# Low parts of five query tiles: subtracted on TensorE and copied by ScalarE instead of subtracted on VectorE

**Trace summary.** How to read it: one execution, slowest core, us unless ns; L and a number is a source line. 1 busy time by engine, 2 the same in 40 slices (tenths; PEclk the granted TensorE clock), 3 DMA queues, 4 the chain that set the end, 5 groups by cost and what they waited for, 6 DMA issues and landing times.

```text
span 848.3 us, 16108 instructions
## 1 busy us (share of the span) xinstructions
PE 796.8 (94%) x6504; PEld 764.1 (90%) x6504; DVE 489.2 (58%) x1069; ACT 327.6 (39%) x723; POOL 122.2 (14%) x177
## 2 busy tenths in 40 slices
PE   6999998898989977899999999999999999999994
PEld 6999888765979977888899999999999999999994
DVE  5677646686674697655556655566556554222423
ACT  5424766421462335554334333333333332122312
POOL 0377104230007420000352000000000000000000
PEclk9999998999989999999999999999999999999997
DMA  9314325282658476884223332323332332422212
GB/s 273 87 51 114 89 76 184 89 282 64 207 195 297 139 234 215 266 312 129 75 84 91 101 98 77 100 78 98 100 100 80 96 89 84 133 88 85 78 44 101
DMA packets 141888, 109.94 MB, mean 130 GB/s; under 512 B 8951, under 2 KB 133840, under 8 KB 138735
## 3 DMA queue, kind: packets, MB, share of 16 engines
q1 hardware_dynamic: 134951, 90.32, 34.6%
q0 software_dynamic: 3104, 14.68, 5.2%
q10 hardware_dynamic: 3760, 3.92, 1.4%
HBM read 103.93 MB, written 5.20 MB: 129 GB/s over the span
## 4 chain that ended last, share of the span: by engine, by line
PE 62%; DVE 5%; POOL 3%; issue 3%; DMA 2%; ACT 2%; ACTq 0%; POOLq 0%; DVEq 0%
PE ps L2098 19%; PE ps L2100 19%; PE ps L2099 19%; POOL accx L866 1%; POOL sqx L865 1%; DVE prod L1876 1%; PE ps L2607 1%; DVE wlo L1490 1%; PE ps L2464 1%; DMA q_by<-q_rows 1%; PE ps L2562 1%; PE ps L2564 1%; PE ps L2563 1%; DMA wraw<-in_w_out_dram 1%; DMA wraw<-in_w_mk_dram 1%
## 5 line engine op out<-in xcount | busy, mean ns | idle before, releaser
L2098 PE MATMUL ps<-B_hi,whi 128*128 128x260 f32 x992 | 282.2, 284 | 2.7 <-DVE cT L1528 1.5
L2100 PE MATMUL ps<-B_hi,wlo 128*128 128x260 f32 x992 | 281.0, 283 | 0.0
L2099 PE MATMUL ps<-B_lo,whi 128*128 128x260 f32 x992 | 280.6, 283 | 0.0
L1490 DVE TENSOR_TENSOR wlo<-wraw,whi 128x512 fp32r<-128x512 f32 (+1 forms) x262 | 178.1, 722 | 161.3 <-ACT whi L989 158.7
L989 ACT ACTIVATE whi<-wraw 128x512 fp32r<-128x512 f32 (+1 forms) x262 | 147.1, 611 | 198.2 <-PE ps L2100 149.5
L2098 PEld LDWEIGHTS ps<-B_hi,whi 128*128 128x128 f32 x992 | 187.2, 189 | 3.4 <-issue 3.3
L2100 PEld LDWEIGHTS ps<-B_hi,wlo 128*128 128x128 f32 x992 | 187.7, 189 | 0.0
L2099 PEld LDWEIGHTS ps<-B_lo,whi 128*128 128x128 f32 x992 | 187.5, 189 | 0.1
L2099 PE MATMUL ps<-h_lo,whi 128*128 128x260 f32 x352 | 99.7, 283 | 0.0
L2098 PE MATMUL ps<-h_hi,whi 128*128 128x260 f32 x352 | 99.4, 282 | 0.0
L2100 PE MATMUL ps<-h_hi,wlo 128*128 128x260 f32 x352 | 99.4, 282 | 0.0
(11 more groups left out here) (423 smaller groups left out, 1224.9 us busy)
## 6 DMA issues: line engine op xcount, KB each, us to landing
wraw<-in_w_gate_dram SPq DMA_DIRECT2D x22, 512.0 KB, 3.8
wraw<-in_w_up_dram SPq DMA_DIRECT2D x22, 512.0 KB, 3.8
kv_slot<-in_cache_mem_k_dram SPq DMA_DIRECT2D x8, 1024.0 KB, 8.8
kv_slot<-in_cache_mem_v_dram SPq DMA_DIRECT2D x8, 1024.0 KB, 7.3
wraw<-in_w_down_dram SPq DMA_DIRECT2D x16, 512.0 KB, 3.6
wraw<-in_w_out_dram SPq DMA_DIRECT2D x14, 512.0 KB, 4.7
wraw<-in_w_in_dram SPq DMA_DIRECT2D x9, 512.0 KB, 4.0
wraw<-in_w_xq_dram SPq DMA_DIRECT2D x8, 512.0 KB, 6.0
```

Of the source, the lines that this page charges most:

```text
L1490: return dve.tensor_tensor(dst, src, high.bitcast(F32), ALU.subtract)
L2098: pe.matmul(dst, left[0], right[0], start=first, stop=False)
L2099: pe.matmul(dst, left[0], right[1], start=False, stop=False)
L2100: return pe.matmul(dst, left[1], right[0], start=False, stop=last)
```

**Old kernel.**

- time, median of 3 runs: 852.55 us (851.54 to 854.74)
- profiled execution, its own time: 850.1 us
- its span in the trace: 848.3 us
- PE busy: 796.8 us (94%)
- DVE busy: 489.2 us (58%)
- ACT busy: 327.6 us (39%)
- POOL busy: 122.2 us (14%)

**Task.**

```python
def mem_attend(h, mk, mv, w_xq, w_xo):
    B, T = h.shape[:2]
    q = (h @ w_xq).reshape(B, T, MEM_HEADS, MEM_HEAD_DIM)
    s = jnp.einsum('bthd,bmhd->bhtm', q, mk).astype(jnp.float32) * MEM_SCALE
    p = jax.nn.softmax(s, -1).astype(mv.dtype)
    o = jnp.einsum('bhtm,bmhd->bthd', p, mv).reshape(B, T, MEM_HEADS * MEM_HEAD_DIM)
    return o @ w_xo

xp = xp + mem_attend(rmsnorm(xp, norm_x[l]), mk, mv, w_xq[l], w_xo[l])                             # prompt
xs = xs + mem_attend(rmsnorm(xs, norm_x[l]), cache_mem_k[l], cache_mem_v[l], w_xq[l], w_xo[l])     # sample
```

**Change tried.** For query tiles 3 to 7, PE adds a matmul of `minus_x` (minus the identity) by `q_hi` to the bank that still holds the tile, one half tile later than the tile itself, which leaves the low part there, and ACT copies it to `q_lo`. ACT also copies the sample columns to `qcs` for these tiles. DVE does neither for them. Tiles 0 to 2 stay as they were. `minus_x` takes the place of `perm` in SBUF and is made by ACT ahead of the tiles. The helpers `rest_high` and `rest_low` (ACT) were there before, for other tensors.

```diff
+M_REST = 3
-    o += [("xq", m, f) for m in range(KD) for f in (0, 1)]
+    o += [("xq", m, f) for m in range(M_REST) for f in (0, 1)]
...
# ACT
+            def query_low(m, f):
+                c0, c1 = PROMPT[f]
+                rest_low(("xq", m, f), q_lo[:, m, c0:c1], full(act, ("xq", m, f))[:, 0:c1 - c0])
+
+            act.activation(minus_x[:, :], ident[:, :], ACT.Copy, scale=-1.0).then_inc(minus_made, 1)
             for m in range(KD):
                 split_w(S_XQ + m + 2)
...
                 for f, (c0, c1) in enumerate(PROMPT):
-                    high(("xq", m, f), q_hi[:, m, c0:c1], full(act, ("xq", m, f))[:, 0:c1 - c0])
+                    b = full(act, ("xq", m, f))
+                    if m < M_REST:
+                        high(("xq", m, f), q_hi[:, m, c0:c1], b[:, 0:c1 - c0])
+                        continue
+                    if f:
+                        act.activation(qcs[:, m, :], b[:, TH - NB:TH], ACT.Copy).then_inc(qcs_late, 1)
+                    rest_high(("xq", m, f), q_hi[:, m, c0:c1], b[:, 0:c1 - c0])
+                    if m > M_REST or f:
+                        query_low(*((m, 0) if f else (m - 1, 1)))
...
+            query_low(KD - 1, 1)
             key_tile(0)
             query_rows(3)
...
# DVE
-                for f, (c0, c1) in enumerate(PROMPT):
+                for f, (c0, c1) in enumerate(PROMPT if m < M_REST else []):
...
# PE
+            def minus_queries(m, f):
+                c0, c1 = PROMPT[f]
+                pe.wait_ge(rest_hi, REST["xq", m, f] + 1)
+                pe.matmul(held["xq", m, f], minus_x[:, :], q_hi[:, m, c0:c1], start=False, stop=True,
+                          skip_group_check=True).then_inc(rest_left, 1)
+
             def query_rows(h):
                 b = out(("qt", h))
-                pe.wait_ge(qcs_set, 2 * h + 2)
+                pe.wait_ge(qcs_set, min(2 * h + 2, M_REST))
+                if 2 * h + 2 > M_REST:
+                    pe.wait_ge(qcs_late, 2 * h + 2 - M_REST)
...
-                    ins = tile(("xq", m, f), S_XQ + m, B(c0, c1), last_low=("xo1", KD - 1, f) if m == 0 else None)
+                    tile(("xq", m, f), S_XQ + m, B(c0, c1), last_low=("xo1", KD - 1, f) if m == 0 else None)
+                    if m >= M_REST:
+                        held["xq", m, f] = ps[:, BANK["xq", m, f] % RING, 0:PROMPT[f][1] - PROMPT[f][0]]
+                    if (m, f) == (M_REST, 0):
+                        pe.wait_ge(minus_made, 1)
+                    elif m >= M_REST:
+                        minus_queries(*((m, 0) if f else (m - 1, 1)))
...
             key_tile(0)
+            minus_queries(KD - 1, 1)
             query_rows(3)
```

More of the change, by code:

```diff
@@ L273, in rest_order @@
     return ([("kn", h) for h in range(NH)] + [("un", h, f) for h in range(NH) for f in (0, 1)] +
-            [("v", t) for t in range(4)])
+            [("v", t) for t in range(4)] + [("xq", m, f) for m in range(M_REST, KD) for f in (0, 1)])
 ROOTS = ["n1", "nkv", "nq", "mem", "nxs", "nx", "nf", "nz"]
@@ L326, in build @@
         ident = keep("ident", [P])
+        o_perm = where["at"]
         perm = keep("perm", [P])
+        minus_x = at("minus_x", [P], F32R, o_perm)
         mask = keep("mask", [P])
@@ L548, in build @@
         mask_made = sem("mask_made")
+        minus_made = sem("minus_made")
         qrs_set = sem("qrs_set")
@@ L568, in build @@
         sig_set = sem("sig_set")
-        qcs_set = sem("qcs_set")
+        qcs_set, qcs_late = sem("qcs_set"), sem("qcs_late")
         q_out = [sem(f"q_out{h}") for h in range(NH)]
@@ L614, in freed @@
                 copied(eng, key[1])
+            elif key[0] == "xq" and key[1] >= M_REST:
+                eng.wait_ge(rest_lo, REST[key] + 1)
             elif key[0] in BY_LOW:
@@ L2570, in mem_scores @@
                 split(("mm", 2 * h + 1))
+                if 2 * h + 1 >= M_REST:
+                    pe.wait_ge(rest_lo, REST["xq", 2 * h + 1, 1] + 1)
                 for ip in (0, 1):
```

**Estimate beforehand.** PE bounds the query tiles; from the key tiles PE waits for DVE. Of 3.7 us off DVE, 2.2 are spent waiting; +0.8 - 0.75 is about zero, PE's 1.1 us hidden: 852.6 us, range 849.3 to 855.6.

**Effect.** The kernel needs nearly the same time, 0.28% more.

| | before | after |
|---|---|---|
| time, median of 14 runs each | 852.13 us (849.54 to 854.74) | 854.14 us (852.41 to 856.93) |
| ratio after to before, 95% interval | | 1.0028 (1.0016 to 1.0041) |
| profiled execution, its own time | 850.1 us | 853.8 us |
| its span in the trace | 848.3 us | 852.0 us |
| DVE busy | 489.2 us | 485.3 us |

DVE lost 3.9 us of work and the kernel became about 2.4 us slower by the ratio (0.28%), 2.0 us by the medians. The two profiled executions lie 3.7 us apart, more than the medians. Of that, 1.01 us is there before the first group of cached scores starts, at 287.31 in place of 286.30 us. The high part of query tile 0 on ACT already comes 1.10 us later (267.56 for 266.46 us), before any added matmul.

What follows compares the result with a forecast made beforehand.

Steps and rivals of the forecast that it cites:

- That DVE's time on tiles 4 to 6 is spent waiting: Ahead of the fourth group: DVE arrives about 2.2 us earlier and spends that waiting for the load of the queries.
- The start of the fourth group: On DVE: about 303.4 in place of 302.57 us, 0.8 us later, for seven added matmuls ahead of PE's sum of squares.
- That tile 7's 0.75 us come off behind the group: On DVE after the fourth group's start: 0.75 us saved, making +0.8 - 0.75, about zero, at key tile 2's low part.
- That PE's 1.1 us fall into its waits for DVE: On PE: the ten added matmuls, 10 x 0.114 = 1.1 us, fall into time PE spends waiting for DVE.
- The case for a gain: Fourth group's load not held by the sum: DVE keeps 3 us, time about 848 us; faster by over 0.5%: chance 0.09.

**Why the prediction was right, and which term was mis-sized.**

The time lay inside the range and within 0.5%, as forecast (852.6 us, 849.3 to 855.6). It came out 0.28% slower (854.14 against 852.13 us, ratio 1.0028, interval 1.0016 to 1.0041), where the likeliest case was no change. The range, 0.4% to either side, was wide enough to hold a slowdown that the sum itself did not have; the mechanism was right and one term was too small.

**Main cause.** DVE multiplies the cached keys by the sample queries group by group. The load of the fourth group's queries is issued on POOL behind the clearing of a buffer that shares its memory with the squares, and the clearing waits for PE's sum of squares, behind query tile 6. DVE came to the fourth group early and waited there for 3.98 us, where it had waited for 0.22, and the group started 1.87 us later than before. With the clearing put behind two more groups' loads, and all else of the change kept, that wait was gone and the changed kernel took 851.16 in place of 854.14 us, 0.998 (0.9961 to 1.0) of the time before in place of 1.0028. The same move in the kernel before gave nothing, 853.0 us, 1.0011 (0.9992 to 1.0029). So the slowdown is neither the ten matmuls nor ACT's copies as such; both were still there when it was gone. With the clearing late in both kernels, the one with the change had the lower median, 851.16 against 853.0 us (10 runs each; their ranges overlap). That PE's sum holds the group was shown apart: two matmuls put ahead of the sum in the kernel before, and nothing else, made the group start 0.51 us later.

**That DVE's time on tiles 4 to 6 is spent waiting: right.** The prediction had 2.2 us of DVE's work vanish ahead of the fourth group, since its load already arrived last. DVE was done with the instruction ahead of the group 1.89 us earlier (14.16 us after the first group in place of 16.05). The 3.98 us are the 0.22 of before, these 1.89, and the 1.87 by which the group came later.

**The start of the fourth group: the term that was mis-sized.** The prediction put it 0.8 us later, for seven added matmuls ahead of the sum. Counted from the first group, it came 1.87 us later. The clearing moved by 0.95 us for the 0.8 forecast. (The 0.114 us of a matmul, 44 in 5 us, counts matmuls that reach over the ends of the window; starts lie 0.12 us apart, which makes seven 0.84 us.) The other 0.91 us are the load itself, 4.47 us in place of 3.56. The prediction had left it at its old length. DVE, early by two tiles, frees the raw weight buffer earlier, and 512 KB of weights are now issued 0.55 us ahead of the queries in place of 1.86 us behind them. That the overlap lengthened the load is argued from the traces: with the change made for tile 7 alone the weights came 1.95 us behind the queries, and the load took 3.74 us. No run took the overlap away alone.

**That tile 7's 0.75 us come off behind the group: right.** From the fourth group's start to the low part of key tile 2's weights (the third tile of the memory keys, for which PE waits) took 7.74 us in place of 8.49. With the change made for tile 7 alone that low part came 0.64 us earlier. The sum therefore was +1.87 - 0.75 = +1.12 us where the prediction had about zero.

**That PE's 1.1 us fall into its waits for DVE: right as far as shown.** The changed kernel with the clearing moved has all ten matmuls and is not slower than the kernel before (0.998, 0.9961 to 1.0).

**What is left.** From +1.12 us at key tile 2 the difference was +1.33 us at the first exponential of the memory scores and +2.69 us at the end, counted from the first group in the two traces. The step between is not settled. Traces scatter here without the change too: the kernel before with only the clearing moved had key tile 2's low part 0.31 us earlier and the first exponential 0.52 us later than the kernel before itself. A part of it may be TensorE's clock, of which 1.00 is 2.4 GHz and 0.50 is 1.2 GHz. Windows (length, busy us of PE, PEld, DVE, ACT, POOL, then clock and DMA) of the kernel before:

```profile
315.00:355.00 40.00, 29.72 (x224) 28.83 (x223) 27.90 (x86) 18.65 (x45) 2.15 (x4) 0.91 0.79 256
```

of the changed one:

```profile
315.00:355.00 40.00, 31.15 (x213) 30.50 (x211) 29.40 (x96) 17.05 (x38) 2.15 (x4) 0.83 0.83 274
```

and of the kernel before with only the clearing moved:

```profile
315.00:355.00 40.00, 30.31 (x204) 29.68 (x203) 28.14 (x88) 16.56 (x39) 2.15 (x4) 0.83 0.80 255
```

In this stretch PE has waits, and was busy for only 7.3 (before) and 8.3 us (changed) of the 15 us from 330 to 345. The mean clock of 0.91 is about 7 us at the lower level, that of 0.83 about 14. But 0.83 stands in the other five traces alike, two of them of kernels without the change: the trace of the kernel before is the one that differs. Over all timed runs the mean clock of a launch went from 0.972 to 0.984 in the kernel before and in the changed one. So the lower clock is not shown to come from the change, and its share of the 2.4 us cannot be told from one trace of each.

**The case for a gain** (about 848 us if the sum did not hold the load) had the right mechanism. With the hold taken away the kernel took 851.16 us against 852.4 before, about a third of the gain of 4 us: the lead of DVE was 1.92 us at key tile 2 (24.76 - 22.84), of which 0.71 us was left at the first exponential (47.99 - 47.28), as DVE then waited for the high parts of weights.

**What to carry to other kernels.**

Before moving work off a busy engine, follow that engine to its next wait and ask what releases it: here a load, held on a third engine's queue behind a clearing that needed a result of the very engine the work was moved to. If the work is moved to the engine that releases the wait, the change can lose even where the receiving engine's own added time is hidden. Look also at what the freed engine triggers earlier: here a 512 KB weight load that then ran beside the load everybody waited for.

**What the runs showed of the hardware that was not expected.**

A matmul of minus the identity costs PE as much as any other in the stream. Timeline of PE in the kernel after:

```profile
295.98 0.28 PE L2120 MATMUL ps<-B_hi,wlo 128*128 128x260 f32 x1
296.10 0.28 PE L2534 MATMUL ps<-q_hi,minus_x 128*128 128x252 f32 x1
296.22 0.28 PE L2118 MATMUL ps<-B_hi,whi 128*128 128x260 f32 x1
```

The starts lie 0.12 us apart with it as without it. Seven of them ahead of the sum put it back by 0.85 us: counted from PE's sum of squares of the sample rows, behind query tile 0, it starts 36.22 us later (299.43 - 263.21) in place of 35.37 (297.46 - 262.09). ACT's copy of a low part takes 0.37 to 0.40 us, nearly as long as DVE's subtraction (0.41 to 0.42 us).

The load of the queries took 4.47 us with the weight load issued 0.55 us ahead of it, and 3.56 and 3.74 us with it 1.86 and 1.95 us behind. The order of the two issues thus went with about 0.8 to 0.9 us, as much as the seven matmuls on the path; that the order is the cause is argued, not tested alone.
**********
## DIRECTIONS:
Provide the number of lines in the records above that contain the word "full", with no additional words.

## TASK SOLUTION:
3